What is required:
Only one stretch of the data is wanted: the line containing "- The way to", the line containing "in the traces.", and every line between them, copied exactly.

*** Opening Dataset extract ***

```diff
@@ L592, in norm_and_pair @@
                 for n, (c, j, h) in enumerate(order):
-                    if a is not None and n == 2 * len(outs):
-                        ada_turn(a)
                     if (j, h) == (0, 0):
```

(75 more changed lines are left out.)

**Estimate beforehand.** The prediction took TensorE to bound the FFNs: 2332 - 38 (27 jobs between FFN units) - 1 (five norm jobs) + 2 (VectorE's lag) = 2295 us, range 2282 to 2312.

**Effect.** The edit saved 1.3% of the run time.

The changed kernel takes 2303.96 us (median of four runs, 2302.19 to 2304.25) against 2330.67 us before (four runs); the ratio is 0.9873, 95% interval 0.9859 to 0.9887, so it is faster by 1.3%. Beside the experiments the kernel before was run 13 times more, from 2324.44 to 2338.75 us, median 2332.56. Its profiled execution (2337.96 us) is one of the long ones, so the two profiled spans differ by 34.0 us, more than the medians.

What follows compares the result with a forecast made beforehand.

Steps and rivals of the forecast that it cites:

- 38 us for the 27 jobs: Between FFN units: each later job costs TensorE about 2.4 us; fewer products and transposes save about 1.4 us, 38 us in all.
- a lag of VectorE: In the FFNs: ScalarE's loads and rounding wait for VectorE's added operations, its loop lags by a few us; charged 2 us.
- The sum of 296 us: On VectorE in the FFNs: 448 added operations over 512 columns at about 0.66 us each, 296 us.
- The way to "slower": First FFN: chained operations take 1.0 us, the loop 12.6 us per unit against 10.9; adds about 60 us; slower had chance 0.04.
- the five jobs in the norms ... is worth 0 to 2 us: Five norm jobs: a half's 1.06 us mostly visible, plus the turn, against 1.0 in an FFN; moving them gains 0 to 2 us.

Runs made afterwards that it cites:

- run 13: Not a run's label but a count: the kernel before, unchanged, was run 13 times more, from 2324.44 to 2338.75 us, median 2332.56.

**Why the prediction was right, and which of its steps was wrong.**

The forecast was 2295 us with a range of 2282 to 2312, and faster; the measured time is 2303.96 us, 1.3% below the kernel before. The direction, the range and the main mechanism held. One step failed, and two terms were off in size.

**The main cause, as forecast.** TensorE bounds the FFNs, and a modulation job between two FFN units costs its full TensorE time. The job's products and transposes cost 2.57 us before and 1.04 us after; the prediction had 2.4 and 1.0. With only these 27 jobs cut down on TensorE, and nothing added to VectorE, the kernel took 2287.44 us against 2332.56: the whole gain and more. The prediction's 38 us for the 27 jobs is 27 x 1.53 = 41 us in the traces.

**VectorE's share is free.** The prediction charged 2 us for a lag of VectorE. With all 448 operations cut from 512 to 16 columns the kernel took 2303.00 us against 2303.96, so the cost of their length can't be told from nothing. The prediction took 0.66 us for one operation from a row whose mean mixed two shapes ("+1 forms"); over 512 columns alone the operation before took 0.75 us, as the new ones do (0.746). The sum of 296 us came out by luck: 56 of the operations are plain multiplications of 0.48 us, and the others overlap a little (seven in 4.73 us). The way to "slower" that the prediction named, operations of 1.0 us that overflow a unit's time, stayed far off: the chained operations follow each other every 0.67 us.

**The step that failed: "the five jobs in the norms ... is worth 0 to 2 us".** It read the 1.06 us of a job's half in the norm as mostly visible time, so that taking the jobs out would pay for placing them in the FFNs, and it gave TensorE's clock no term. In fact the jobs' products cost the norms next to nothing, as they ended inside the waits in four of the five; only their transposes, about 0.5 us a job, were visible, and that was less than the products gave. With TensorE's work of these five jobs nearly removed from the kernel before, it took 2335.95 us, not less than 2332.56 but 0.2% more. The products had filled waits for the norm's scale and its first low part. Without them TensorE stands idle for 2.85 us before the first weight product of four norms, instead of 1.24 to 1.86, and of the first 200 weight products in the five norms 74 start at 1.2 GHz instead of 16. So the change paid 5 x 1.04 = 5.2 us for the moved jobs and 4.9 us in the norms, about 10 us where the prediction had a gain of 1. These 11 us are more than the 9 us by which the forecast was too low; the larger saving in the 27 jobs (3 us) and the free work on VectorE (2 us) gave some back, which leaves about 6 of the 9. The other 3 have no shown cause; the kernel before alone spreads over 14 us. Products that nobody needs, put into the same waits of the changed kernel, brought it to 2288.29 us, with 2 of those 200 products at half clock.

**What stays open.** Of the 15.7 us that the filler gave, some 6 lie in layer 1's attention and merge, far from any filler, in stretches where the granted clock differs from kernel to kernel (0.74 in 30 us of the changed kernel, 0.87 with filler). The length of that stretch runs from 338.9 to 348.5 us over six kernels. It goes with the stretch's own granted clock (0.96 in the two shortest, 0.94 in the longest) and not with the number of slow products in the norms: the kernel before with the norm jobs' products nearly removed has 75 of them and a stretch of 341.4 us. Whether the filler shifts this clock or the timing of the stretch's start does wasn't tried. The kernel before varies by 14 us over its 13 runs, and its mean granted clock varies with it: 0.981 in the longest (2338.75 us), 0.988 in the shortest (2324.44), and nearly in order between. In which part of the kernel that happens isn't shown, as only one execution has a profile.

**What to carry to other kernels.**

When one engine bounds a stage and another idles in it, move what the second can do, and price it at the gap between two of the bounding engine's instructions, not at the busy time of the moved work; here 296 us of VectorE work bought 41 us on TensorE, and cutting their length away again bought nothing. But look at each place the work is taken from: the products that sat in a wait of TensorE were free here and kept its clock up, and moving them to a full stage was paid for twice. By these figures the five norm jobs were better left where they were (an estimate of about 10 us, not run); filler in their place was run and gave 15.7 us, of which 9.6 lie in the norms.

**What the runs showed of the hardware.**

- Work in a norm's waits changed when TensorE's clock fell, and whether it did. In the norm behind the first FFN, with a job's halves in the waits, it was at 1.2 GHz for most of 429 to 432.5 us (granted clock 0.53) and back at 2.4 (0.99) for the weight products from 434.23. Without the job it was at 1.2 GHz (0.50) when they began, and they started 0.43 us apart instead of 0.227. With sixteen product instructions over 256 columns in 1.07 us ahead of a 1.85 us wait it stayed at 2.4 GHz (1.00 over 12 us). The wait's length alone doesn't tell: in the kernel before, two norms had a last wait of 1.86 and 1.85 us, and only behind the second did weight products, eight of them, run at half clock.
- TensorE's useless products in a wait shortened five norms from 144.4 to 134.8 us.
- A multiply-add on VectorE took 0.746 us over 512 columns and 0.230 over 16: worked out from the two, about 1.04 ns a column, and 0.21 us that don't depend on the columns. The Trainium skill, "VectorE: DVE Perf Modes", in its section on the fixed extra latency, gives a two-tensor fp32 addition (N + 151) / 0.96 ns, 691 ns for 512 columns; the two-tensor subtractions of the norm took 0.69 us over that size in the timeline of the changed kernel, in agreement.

*** Closing Dataset extract ***
*** Opening Dataset extract ***

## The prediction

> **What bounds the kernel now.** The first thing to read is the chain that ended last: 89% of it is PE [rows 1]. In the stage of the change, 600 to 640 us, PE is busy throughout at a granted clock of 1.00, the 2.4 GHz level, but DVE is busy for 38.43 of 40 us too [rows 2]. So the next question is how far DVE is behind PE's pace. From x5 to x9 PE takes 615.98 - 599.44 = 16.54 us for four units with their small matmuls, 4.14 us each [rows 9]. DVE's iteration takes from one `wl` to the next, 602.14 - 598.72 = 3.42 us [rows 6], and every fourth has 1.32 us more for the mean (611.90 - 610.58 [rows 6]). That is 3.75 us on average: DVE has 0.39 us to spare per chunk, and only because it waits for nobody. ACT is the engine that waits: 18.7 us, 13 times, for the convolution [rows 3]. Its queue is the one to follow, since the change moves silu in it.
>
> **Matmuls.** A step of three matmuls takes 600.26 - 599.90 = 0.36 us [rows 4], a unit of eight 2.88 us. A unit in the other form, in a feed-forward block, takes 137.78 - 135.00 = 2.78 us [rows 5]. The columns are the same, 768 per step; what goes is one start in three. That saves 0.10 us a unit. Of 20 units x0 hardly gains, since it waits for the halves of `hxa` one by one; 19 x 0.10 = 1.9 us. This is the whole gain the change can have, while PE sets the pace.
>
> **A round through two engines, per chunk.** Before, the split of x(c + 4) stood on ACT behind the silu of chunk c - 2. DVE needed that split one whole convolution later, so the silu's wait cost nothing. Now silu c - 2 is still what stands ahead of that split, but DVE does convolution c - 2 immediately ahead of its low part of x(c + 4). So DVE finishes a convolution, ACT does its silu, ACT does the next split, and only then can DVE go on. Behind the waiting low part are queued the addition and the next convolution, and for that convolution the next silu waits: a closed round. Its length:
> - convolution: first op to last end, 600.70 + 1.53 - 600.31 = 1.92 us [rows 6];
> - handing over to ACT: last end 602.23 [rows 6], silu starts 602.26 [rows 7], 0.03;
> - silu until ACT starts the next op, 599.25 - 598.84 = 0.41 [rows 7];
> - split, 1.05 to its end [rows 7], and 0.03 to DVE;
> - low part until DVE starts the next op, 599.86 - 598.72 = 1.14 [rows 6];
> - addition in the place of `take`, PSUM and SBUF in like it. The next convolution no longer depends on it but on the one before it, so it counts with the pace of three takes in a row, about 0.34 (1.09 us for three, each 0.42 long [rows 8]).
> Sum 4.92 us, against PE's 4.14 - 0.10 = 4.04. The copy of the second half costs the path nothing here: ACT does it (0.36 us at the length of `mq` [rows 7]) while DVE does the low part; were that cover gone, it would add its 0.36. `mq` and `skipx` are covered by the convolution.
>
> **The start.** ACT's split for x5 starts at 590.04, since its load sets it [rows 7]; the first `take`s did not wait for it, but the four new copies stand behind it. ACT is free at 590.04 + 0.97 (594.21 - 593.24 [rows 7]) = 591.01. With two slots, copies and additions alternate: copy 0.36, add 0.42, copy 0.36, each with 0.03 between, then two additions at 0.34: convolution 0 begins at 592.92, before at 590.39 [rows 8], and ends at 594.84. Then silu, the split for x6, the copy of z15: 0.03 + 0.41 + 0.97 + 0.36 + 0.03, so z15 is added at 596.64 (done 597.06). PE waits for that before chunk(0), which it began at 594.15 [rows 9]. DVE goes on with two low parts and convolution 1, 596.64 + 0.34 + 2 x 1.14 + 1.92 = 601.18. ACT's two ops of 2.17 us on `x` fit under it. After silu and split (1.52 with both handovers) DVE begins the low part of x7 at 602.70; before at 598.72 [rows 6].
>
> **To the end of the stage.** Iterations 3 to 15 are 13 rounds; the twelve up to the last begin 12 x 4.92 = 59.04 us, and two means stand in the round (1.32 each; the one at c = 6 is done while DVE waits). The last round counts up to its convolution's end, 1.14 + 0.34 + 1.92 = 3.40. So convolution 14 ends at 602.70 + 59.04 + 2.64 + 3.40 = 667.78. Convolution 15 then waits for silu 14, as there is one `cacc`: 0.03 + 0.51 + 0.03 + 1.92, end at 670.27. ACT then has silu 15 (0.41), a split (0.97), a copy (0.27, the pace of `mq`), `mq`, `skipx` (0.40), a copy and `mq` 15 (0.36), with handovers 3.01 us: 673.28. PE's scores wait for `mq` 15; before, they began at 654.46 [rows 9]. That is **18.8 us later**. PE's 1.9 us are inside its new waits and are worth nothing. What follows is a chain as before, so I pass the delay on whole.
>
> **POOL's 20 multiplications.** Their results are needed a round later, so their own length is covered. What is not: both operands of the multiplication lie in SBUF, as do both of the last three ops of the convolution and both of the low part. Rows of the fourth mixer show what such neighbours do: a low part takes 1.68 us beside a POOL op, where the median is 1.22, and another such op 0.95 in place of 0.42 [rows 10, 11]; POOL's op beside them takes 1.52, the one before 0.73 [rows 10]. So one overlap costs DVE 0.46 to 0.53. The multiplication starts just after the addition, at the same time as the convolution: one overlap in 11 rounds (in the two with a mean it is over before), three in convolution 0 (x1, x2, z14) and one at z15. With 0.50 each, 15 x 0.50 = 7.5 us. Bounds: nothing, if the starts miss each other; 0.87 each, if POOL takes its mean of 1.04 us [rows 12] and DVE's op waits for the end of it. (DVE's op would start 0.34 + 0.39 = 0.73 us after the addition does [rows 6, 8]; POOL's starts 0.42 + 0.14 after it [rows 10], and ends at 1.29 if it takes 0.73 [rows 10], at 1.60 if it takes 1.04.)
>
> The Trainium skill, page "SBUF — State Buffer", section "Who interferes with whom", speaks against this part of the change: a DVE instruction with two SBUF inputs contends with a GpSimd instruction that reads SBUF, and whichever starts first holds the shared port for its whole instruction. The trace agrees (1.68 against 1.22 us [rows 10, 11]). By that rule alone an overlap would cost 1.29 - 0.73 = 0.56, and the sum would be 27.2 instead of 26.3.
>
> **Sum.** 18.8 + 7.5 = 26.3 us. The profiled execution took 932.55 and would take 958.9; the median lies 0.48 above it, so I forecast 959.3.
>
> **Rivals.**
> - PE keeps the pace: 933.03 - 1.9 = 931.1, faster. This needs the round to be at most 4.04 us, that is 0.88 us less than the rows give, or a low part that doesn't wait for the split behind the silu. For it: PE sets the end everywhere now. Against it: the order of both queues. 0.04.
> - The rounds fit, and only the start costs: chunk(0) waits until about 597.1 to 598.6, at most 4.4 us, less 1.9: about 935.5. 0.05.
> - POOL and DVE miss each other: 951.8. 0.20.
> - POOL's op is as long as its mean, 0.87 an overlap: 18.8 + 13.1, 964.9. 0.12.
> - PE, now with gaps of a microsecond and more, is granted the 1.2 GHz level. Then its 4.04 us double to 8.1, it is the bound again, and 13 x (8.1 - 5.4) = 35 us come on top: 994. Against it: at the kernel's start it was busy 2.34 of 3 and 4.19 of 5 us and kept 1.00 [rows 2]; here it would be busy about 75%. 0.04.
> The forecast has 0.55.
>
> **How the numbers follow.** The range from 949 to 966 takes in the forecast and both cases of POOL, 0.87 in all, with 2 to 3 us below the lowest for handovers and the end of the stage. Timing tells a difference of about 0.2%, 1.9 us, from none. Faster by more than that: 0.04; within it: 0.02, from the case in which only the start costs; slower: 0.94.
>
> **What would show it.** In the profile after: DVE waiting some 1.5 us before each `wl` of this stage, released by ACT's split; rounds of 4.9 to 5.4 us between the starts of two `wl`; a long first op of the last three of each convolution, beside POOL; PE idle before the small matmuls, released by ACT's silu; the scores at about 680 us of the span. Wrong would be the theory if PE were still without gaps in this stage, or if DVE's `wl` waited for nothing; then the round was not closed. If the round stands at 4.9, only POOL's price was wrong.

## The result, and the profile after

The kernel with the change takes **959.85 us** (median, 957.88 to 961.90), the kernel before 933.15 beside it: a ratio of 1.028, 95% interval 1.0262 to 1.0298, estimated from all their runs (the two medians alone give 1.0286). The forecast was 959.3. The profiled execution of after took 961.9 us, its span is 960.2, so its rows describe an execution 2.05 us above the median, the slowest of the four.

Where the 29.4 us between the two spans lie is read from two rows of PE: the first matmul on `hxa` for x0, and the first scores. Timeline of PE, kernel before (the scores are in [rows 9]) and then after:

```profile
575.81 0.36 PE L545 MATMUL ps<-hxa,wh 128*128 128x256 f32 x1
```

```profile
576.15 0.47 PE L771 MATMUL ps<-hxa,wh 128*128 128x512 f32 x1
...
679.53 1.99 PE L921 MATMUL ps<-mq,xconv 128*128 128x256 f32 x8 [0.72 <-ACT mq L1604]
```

*** Closing Dataset extract ***

Solution to this problem:
- The way to "slower": First FFN: chained operations take 1.0 us, the loop 12.6 us per unit against 10.9; adds about 60 us; slower had chance 0.04.
- the five jobs in the norms ... is worth 0 to 2 us: Five norm jobs: a half's 1.06 us mostly visible, plus the turn, against 1.0 in an FFN; moving them gains 0 to 2 us.

Runs made afterwards that it cites:

- run 13: Not a run's label but a count: the kernel before, unchanged, was run 13 times more, from 2324.44 to 2338.75 us, median 2332.56.

**Why the prediction was right, and which of its steps was wrong.**

The forecast was 2295 us with a range of 2282 to 2312, and faster; the measured time is 2303.96 us, 1.3% below the kernel before. The direction, the range and the main mechanism held. One step failed, and two terms were off in size.

**The main cause, as forecast.** TensorE bounds the FFNs, and a modulation job between two FFN units costs its full TensorE time. The job's products and transposes cost 2.57 us before and 1.04 us after; the prediction had 2.4 and 1.0. With only these 27 jobs cut down on TensorE, and nothing added to VectorE, the kernel took 2287.44 us against 2332.56: the whole gain and more. The prediction's 38 us for the 27 jobs is 27 x 1.53 = 41 us in the traces.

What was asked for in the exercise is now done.